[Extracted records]
↓↓↓

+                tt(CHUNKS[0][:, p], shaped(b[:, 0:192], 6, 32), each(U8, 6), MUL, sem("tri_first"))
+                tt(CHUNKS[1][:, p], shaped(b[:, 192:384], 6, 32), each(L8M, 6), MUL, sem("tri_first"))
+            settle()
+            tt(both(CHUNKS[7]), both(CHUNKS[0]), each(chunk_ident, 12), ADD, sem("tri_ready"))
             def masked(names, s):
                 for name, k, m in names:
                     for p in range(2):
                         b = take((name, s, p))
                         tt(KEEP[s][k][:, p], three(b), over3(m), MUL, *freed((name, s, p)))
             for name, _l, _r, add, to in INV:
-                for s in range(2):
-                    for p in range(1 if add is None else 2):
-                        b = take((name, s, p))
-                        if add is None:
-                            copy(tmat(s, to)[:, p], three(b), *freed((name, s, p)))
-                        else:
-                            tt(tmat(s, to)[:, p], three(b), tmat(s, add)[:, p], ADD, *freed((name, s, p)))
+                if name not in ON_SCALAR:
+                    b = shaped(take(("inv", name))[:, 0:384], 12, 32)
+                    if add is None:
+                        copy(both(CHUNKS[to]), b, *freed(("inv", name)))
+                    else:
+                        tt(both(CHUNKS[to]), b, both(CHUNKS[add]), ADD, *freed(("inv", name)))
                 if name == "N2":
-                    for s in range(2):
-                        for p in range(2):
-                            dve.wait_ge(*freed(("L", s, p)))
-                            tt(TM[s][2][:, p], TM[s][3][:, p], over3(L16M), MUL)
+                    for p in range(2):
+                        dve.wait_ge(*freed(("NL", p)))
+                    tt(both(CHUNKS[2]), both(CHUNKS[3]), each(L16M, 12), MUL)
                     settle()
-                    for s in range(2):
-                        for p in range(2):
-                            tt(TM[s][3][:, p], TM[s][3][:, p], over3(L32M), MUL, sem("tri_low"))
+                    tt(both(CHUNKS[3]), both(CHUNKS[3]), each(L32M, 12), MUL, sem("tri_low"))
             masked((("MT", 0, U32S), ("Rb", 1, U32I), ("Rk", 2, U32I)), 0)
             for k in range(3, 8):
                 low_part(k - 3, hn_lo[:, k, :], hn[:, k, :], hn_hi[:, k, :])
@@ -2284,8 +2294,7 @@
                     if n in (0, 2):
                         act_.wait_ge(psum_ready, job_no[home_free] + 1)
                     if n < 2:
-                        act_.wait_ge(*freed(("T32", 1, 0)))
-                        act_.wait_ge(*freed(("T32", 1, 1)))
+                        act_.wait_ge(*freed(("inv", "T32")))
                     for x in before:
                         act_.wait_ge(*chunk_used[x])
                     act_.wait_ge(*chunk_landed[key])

↑↑↑

_WHAT YOU ARE ASKED TO DO:_ Extract each line holding the word "three" from the records.

_RESULT OF THE EXERCISE:_
                         tt(KEEP[s][k][:, p], three(b), over3(m), MUL, *freed((name, s, p)))
-                            copy(tmat(s, to)[:, p], three(b), *freed((name, s, p)))
-                            tt(tmat(s, to)[:, p], three(b), tmat(s, add)[:, p], ADD, *freed((name, s, p)))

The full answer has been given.